*** Opening of Available data ***

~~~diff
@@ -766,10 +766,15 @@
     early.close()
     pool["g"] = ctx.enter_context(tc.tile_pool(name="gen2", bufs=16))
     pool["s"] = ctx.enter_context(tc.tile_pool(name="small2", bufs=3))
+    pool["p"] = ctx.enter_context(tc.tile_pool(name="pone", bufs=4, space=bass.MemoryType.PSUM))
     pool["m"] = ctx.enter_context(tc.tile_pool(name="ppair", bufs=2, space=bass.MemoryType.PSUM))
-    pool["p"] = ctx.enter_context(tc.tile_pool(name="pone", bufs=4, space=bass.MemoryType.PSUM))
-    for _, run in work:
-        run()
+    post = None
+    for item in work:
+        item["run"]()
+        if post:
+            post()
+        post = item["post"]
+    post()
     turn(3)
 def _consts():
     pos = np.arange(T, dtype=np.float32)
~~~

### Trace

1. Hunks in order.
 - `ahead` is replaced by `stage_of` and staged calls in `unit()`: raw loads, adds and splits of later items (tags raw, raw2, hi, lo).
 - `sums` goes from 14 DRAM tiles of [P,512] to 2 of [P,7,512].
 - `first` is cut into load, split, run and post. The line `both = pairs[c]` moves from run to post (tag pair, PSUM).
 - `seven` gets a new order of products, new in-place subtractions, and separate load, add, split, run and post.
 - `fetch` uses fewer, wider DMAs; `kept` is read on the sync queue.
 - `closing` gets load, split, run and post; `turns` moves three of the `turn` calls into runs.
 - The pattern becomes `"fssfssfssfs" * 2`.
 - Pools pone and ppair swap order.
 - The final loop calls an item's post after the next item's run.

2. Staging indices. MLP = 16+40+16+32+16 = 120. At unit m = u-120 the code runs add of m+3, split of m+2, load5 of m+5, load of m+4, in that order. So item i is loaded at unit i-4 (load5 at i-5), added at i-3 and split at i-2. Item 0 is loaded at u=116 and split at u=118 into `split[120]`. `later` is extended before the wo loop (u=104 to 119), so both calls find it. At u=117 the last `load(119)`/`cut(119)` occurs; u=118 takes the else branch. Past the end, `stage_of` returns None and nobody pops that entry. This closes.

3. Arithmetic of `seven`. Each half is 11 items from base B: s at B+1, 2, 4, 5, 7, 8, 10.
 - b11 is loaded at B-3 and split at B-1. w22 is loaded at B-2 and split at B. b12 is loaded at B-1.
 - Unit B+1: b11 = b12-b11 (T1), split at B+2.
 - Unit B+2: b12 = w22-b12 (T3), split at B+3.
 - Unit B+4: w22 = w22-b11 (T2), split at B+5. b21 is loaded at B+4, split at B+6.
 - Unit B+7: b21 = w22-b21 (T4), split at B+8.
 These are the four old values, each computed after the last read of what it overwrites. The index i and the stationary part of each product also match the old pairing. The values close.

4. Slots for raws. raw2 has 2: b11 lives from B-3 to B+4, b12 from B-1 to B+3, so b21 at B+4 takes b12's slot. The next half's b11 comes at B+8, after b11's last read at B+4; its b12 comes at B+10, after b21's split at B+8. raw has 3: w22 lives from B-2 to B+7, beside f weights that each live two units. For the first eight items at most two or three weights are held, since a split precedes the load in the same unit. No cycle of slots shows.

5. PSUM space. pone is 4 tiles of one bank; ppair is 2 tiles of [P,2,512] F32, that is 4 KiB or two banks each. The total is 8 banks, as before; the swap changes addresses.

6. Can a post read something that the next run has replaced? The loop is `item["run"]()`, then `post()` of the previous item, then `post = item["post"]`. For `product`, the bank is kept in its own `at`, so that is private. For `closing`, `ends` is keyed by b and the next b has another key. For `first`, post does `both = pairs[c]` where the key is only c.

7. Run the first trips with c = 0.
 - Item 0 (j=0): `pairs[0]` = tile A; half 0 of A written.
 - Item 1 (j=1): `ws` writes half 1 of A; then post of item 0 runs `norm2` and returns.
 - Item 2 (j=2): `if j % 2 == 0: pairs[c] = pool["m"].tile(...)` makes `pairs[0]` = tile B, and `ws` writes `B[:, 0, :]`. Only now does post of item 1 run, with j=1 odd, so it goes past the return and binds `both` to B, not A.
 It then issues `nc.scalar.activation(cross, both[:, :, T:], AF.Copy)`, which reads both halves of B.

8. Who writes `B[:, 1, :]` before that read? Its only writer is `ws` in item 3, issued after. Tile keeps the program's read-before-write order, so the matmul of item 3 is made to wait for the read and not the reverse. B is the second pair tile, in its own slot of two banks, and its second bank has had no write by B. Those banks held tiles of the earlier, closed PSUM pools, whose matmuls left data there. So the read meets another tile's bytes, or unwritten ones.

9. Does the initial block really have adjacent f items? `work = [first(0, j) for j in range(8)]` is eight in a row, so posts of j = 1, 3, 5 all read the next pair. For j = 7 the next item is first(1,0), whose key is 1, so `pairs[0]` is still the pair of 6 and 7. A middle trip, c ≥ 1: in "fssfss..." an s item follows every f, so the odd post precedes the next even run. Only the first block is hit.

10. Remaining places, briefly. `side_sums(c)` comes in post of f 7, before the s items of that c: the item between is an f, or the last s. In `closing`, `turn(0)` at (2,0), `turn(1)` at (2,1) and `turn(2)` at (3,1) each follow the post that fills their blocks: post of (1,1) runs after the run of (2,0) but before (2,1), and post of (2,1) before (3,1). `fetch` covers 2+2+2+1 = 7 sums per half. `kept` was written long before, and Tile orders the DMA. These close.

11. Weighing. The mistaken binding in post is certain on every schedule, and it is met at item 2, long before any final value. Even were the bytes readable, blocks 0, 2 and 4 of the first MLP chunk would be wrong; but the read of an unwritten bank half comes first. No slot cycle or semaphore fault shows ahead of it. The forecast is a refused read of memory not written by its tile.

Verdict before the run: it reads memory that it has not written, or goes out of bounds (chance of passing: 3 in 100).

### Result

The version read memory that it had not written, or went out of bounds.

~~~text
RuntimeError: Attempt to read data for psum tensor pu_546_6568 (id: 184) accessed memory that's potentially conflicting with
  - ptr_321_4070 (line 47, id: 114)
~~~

*** Close of Available data ***

» **Instructions for the task**: What is needed is a word-for-word restatement of every line from the one with "The version read" to the end of the entries above.

» **Answer area**:
The version read memory that it had not written, or went out of bounds.

~~~text
RuntimeError: Attempt to read data for psum tensor pu_546_6568 (id: 184) accessed memory that's potentially conflicting with
  - ptr_321_4070 (line 47, id: 114)
~~~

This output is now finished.